**Your objective**
Repeat the lines below exactly as written, please, from the line with "FFN_HIDDEN, D_MODEL), f32)" to the line with "for name, factor", both lines included, and no others.

####################

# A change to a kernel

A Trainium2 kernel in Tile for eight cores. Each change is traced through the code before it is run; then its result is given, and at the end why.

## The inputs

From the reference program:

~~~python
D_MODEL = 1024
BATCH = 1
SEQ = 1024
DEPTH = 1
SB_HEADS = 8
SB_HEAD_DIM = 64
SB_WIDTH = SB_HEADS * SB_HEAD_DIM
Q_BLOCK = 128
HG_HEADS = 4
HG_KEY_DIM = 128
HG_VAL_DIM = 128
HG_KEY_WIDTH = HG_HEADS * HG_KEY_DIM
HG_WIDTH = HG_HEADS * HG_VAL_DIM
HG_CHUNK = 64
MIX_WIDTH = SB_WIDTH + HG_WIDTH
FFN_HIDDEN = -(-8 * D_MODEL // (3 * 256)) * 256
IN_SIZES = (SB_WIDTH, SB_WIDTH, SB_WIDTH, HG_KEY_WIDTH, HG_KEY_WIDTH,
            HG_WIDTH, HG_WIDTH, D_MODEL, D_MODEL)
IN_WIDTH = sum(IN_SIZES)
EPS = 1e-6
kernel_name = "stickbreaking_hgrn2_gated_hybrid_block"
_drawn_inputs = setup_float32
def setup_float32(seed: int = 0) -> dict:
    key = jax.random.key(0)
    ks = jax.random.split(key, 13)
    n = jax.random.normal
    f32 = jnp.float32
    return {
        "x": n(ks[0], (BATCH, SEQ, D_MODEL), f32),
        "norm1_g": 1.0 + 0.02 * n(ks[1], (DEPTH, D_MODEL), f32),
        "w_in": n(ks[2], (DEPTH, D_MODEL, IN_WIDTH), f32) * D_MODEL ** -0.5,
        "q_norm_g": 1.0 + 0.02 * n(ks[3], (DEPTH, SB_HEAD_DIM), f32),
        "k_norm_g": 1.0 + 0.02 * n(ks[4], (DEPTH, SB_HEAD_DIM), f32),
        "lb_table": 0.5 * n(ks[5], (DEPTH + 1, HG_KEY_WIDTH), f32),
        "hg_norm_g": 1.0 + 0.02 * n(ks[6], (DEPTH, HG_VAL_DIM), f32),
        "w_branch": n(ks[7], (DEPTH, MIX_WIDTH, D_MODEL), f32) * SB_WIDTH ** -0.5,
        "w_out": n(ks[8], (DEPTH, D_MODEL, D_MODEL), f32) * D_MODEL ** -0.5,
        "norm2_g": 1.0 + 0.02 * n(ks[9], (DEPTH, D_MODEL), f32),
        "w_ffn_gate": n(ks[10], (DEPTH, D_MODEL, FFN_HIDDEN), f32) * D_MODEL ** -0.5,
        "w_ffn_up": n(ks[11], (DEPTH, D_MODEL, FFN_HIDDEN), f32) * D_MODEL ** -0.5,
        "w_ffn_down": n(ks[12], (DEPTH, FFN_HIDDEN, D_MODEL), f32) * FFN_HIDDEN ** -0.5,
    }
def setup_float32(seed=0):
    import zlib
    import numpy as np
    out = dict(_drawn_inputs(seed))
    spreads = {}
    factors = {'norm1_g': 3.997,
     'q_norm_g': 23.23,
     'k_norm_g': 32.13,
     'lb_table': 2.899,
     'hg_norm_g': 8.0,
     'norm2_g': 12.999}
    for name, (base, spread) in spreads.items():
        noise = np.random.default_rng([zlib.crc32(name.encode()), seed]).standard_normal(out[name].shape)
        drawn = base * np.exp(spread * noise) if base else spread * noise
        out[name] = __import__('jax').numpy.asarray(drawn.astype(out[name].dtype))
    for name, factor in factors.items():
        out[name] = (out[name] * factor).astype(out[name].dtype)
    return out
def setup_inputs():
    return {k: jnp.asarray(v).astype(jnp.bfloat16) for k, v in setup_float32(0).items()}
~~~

####################

**Exercise output**
        "w_ffn_down": n(ks[12], (DEPTH, FFN_HIDDEN, D_MODEL), f32) * FFN_HIDDEN ** -0.5,
    }
def setup_float32(seed=0):
    import zlib
    import numpy as np
    out = dict(_drawn_inputs(seed))
    spreads = {}
    factors = {'norm1_g': 3.997,
     'q_norm_g': 23.23,
     'k_norm_g': 32.13,
     'lb_table': 2.899,
     'hg_norm_g': 8.0,
     'norm2_g': 12.999}
    for name, (base, spread) in spreads.items():
        noise = np.random.default_rng([zlib.crc32(name.encode()), seed]).standard_normal(out[name].shape)
        drawn = base * np.exp(spread * noise) if base else spread * noise
        out[name] = __import__('jax').numpy.asarray(drawn.astype(out[name].dtype))
    for name, factor in factors.items():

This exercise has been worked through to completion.